Saved entries:
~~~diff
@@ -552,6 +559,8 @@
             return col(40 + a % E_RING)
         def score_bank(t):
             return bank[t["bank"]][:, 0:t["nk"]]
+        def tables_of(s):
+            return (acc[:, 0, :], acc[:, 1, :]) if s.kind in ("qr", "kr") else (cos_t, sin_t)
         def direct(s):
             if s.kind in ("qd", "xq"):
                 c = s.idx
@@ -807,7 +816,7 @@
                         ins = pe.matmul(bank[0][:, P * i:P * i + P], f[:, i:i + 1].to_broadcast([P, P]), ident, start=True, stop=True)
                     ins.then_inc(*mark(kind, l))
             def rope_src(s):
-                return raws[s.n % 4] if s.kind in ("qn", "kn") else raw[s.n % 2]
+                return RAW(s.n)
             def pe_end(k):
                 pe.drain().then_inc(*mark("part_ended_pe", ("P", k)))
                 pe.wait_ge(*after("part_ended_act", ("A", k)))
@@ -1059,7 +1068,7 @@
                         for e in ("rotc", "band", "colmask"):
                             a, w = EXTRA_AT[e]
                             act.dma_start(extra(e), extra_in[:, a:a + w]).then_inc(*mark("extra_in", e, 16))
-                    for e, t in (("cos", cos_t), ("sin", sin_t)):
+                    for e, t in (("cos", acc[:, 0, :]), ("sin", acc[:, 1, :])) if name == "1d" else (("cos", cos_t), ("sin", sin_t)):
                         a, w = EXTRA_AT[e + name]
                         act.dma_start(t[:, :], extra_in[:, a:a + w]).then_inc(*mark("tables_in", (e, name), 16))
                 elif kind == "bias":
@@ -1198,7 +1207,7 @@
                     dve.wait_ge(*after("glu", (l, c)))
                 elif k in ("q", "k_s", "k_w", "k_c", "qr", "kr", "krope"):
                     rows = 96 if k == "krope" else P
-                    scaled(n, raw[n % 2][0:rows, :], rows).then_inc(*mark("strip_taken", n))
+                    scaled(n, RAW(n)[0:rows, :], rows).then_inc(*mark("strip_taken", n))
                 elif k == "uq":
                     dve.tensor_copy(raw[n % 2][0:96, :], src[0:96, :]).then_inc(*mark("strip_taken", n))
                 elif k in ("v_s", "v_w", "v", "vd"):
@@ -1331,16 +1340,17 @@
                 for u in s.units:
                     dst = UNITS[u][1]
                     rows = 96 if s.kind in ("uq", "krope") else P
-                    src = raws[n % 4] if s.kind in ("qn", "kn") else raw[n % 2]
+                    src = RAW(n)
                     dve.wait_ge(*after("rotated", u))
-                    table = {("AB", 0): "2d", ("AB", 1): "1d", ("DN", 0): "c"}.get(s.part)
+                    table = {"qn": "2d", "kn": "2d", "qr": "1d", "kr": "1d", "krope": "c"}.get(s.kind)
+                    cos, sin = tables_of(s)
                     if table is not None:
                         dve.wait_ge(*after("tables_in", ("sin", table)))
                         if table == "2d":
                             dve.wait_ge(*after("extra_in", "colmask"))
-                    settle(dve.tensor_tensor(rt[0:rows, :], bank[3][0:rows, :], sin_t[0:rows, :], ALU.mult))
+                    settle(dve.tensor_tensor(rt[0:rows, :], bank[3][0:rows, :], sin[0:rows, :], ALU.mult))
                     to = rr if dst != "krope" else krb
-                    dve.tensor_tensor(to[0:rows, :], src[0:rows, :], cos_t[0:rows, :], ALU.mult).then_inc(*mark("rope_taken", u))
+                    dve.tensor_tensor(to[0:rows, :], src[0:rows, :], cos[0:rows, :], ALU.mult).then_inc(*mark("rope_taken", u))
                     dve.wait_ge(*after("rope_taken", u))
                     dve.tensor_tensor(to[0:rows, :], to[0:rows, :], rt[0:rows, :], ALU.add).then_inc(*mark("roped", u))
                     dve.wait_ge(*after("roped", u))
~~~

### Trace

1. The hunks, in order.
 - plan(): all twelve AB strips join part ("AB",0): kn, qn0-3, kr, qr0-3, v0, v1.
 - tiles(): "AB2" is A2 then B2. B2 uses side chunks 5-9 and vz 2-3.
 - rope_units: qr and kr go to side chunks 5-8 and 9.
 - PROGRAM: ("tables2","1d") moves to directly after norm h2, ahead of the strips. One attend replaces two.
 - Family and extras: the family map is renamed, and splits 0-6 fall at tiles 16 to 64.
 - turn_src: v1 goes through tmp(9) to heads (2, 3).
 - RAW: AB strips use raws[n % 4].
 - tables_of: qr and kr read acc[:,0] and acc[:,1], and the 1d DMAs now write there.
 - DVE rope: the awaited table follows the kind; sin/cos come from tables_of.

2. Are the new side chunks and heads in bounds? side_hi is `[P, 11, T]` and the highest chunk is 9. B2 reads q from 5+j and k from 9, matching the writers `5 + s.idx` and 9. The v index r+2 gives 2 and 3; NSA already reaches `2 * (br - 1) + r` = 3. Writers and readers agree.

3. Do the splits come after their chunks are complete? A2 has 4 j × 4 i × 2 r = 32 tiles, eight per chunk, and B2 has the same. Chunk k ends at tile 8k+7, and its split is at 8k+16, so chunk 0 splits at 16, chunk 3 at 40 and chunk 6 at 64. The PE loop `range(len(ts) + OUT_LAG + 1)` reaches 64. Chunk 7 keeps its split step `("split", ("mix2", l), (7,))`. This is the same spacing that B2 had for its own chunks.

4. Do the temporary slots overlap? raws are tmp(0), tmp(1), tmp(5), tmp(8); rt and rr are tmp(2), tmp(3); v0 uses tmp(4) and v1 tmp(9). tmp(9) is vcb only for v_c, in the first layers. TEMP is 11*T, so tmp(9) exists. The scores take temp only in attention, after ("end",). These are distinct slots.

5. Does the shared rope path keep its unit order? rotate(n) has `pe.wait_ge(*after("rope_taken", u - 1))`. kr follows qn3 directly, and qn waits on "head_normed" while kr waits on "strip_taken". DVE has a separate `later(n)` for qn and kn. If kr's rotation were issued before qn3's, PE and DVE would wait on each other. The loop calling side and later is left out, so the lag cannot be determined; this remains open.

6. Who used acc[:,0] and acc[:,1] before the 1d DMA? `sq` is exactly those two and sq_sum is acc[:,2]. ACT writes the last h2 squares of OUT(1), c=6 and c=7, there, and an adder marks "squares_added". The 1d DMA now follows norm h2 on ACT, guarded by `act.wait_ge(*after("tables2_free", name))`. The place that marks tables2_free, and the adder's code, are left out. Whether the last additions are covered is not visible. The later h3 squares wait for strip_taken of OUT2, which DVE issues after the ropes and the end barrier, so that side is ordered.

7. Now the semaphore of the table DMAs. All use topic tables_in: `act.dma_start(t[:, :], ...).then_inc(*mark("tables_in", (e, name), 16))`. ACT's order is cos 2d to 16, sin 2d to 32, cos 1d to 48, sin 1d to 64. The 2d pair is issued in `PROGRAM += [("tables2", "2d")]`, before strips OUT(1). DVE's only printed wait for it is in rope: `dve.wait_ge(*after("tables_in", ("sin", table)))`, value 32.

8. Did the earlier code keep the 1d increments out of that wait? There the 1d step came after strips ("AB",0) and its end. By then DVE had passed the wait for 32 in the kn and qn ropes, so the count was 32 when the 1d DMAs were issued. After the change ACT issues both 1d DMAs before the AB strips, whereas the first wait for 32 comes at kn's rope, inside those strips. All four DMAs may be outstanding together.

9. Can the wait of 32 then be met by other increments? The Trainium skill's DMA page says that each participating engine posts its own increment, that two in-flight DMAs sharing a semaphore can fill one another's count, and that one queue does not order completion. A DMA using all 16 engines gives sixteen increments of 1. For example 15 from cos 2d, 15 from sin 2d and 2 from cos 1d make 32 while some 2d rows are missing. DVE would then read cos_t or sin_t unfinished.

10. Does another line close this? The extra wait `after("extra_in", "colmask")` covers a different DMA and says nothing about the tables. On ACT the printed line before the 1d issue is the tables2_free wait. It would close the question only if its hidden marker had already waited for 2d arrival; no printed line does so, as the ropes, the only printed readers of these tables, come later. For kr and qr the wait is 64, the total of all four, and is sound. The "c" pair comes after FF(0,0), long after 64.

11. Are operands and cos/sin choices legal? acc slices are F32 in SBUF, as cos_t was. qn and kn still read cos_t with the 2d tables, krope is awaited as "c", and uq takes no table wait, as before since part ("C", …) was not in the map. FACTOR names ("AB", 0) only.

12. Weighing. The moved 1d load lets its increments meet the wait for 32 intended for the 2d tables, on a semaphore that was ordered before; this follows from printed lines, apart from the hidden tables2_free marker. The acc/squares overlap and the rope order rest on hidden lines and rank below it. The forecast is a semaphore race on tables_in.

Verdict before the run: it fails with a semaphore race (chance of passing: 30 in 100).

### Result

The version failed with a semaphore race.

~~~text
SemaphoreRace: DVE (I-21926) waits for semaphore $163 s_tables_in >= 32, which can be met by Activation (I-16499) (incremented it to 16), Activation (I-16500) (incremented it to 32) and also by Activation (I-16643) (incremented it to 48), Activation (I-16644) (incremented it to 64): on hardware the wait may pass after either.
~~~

■ **Your assignment**
Take the records above and return, word for word, only the lines that fall from the line with "and vz 2-3." to the line with "attend replaces two.", both of them included.

■ **Task response**
 - tiles(): "AB2" is A2 then B2. B2 uses side chunks 5-9 and vz 2-3.
 - rope_units: qr and kr go to side chunks 5-8 and 9.
 - PROGRAM: ("tables2","1d") moves to directly after norm h2, ahead of the strips. One attend replaces two.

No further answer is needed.